### WHAT YOU WILL DO:
Up to and including the line with "t in range(3)]", please reproduce the lines below exactly, beginning with the first.

*** DATA ***

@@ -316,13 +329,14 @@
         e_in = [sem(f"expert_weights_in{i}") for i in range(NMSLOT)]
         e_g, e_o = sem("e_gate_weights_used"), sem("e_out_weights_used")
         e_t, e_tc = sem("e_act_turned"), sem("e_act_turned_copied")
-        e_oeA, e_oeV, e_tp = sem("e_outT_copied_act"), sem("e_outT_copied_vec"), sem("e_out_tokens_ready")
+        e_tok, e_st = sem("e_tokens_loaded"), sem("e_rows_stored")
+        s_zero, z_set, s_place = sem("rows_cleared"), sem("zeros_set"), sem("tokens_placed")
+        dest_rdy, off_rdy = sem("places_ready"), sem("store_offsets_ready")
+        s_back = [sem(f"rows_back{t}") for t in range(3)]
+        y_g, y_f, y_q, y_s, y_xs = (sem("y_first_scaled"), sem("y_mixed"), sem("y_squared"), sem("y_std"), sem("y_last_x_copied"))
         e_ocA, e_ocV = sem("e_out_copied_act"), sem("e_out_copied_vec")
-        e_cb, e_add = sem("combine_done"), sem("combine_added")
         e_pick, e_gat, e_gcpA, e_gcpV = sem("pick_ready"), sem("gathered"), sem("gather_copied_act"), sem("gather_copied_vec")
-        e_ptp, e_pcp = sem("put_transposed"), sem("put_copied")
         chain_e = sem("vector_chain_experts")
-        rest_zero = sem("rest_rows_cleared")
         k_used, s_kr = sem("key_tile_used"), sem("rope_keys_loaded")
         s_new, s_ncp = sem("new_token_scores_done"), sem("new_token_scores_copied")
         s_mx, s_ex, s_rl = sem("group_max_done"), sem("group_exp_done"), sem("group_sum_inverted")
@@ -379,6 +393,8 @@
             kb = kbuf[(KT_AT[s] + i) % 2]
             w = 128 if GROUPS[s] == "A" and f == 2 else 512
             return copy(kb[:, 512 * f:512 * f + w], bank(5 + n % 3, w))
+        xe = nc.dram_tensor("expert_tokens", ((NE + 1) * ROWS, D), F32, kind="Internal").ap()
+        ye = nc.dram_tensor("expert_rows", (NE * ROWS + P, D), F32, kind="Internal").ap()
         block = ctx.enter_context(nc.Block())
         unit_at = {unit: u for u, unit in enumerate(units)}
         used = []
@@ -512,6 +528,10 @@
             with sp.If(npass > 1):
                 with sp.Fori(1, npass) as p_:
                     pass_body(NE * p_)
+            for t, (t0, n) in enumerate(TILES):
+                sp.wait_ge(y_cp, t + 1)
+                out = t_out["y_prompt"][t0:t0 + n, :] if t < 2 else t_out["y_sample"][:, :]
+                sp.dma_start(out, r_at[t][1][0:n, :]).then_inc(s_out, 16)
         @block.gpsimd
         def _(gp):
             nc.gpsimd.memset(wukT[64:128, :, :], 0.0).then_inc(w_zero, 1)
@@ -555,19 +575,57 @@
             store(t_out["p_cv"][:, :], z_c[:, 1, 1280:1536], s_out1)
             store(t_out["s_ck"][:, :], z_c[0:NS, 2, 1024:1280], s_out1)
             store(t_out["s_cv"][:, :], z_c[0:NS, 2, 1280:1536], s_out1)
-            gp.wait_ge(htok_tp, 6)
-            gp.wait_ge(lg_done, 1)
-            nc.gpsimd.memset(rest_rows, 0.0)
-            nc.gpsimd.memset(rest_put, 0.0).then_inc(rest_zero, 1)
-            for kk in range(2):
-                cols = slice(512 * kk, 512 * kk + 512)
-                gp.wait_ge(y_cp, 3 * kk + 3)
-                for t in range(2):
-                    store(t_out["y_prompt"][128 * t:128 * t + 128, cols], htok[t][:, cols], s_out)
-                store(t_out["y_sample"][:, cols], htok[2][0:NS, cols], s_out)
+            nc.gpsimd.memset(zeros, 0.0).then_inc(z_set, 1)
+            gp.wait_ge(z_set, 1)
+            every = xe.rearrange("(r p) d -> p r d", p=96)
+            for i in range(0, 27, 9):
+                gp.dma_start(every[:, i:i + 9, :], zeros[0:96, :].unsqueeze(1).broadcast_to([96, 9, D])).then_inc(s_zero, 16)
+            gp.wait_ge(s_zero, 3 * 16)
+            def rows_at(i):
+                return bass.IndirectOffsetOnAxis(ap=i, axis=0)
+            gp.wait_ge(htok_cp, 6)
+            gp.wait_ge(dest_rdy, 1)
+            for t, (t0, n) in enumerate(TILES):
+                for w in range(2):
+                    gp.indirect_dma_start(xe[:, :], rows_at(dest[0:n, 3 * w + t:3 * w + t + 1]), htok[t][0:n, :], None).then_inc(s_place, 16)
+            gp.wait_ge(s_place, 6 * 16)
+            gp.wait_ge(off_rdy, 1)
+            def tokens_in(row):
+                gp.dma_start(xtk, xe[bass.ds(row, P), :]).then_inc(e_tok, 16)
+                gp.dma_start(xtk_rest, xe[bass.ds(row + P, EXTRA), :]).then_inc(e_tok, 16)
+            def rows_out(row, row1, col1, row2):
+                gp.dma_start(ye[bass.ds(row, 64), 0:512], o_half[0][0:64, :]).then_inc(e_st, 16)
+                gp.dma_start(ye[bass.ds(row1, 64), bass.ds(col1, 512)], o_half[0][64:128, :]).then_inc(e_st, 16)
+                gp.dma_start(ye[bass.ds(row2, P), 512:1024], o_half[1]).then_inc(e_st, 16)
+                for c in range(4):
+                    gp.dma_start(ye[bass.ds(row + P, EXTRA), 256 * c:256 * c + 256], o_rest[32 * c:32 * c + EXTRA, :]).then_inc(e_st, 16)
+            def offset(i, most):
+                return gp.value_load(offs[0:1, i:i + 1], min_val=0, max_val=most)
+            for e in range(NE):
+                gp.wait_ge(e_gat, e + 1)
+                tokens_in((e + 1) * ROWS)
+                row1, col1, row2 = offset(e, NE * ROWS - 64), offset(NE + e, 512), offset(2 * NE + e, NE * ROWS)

***

### WRITTEN RESPONSE:
@@ -316,13 +329,14 @@
         e_in = [sem(f"expert_weights_in{i}") for i in range(NMSLOT)]
         e_g, e_o = sem("e_gate_weights_used"), sem("e_out_weights_used")
         e_t, e_tc = sem("e_act_turned"), sem("e_act_turned_copied")
-        e_oeA, e_oeV, e_tp = sem("e_outT_copied_act"), sem("e_outT_copied_vec"), sem("e_out_tokens_ready")
+        e_tok, e_st = sem("e_tokens_loaded"), sem("e_rows_stored")
+        s_zero, z_set, s_place = sem("rows_cleared"), sem("zeros_set"), sem("tokens_placed")
+        dest_rdy, off_rdy = sem("places_ready"), sem("store_offsets_ready")
+        s_back = [sem(f"rows_back{t}") for t in range(3)]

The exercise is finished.